EXERCISE AIM:
Only one stretch of the records below is wanted: the lines from the one holding "GRID_W = 64" through the one holding "kernel_name = 'hymba_gmlp_gla_hmoe_dit'". Return it exactly, both ends included.

(MATERIAL FOR THE TASK begins)

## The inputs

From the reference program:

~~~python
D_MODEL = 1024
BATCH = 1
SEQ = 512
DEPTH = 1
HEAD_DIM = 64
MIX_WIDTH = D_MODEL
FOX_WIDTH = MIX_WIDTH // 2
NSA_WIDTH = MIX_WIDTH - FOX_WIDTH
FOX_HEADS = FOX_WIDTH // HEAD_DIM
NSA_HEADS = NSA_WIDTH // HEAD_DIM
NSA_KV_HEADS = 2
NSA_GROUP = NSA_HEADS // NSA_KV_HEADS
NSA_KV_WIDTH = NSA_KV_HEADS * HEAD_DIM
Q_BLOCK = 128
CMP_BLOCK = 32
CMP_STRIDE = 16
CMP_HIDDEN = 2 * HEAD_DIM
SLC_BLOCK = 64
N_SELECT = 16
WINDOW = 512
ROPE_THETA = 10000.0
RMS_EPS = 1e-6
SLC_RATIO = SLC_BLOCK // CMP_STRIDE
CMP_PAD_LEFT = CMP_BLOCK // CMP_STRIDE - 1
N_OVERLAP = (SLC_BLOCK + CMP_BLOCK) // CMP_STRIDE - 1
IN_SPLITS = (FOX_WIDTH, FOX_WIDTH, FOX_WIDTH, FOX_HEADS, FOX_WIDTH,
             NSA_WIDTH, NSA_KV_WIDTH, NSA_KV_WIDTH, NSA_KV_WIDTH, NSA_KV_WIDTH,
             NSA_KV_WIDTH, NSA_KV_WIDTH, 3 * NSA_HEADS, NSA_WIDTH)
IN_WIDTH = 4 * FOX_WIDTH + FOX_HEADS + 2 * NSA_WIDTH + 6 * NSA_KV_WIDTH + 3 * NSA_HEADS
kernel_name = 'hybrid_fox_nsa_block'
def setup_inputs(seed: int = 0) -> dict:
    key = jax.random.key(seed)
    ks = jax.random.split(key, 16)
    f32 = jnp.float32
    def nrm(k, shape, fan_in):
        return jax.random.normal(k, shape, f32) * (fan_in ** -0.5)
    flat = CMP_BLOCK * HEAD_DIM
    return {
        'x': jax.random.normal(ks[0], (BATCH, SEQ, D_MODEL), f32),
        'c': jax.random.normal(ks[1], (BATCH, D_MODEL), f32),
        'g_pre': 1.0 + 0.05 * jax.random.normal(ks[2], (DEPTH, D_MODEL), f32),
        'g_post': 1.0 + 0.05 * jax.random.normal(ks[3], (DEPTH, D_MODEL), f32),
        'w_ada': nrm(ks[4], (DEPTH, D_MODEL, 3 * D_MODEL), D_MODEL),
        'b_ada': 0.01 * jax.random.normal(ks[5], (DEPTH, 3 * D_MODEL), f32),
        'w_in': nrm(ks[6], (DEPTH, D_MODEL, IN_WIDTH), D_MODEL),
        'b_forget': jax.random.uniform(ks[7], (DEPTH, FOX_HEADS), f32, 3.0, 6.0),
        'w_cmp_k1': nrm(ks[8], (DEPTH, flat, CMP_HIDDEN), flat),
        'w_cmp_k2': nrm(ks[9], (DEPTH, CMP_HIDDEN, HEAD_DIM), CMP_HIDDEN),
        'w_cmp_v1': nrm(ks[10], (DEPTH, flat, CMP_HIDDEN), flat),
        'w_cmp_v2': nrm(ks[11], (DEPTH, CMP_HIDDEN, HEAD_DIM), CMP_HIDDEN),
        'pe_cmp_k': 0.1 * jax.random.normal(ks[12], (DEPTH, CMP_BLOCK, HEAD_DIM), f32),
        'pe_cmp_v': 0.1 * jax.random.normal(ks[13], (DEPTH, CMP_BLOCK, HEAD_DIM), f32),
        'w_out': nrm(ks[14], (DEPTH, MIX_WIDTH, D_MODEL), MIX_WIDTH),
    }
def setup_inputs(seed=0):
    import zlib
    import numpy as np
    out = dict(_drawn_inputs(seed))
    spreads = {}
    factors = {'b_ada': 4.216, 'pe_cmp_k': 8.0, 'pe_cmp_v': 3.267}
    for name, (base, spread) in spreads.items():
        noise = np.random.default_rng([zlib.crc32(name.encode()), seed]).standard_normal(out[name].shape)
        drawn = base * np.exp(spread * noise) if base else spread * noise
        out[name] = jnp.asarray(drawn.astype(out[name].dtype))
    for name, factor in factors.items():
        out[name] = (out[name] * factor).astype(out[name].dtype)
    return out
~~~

(MATERIAL FOR THE TASK ends)
(MATERIAL FOR THE TASK begins)

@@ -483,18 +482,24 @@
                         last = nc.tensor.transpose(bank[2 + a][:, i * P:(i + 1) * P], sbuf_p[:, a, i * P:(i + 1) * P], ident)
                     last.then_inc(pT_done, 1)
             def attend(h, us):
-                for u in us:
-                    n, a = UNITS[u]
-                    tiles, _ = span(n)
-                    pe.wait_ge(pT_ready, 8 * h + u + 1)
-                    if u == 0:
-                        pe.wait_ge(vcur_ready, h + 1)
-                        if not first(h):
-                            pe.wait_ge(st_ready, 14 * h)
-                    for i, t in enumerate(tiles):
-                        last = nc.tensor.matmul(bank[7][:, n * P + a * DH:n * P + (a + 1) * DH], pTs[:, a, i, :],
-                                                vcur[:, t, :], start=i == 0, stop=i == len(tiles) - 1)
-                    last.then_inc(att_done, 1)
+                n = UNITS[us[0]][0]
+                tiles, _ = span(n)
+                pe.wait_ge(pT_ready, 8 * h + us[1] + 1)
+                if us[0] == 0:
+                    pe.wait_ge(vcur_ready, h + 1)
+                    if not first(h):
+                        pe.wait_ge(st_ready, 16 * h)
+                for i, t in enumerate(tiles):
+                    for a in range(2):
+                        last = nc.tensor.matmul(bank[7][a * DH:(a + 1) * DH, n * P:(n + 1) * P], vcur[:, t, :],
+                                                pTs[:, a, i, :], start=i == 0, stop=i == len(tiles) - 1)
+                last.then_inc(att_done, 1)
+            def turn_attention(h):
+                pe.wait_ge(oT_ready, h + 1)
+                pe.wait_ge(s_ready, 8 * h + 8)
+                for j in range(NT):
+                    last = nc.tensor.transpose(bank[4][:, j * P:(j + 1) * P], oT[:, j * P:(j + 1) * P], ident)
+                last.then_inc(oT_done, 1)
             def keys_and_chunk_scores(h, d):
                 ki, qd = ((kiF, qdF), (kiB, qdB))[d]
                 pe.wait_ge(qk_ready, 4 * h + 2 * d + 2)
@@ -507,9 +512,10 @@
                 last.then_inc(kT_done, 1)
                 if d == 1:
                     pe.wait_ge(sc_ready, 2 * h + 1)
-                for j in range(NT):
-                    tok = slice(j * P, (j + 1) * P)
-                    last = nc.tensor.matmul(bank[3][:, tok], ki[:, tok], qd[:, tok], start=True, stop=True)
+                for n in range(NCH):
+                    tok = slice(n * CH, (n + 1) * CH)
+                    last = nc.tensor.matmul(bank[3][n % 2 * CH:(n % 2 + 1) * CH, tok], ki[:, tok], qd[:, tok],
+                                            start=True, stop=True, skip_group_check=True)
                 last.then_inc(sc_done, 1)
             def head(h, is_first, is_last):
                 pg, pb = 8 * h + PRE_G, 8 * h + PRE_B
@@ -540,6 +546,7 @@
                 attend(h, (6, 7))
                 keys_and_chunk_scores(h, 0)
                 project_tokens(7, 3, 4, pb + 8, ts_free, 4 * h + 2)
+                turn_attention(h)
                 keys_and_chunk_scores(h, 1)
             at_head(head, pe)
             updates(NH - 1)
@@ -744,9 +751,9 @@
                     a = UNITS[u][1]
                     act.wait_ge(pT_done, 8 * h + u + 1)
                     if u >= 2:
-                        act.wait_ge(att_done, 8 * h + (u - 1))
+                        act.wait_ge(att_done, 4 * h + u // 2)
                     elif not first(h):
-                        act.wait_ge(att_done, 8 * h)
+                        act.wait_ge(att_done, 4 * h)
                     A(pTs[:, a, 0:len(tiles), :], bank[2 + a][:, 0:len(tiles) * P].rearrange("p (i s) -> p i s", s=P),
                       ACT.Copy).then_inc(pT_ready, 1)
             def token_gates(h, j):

(MATERIAL FOR THE TASK ends)
(MATERIAL FOR THE TASK begins)

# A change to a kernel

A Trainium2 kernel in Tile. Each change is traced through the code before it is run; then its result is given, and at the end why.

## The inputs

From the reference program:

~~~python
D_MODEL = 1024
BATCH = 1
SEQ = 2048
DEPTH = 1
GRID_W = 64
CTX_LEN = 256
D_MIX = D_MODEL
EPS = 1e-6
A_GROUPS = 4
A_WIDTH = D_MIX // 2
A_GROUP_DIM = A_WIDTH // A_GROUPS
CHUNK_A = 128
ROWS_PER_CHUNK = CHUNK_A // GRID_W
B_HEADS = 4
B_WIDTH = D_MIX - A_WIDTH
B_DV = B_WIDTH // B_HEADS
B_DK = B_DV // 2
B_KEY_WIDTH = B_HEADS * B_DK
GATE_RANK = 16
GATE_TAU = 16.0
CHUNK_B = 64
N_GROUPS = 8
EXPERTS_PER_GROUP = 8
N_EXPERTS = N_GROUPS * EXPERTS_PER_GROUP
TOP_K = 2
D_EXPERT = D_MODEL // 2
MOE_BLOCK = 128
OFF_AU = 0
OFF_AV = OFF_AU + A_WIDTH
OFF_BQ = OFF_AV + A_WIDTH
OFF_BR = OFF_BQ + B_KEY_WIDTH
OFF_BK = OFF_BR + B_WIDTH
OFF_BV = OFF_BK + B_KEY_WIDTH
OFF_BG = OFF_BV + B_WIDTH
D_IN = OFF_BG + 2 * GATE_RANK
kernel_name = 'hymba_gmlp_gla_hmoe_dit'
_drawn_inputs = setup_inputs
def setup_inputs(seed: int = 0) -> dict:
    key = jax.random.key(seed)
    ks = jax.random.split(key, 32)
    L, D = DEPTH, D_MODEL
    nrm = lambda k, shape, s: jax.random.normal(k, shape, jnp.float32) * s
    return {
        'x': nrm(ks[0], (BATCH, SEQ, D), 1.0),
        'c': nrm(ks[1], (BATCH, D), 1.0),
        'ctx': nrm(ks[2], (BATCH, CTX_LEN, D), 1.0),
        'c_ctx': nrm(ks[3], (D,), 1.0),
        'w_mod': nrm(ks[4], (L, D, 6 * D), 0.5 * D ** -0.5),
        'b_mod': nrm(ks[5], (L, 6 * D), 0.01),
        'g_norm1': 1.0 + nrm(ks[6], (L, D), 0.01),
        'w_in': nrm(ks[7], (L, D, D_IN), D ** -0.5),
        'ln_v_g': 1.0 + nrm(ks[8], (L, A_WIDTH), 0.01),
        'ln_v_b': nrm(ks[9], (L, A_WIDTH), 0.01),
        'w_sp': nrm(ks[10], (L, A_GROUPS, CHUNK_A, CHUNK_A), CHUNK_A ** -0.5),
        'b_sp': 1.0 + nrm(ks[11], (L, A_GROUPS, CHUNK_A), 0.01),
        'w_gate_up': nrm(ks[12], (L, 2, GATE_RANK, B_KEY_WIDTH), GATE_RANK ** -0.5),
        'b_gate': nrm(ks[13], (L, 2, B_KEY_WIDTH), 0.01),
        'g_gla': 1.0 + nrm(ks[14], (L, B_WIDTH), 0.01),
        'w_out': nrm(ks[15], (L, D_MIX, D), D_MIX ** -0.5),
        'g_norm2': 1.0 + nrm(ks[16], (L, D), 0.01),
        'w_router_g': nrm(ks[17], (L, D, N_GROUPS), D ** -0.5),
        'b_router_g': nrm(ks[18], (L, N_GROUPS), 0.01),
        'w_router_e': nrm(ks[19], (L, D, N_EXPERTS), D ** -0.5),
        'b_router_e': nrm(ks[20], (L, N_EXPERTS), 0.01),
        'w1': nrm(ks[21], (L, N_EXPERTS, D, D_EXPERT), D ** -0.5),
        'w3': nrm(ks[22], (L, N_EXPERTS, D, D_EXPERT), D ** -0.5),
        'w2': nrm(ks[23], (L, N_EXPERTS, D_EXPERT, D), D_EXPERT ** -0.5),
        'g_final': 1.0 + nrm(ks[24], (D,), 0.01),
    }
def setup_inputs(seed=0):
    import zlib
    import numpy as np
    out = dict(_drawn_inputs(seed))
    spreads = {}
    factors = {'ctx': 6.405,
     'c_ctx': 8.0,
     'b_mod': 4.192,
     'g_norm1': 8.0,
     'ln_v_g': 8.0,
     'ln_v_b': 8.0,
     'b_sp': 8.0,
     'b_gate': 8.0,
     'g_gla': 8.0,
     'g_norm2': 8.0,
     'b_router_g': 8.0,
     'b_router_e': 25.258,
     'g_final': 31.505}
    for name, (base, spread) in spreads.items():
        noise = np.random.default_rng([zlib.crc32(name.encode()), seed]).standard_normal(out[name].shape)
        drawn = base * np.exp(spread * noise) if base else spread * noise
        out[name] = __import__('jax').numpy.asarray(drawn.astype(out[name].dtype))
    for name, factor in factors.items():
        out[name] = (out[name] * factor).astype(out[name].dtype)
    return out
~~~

(MATERIAL FOR THE TASK ends)

ANSWER:
GRID_W = 64
CTX_LEN = 256
D_MIX = D_MODEL
EPS = 1e-6
A_GROUPS = 4
A_WIDTH = D_MIX // 2
A_GROUP_DIM = A_WIDTH // A_GROUPS
CHUNK_A = 128
ROWS_PER_CHUNK = CHUNK_A // GRID_W
B_HEADS = 4
B_WIDTH = D_MIX - A_WIDTH
B_DV = B_WIDTH // B_HEADS
B_DK = B_DV // 2
B_KEY_WIDTH = B_HEADS * B_DK
GATE_RANK = 16
GATE_TAU = 16.0
CHUNK_B = 64
N_GROUPS = 8
EXPERTS_PER_GROUP = 8
N_EXPERTS = N_GROUPS * EXPERTS_PER_GROUP
TOP_K = 2
D_EXPERT = D_MODEL // 2
MOE_BLOCK = 128
OFF_AU = 0
OFF_AV = OFF_AU + A_WIDTH
OFF_BQ = OFF_AV + A_WIDTH
OFF_BR = OFF_BQ + B_KEY_WIDTH
OFF_BK = OFF_BR + B_WIDTH
OFF_BV = OFF_BK + B_KEY_WIDTH
OFF_BG = OFF_BV + B_WIDTH
D_IN = OFF_BG + 2 * GATE_RANK
kernel_name = 'hymba_gmlp_gla_hmoe_dit'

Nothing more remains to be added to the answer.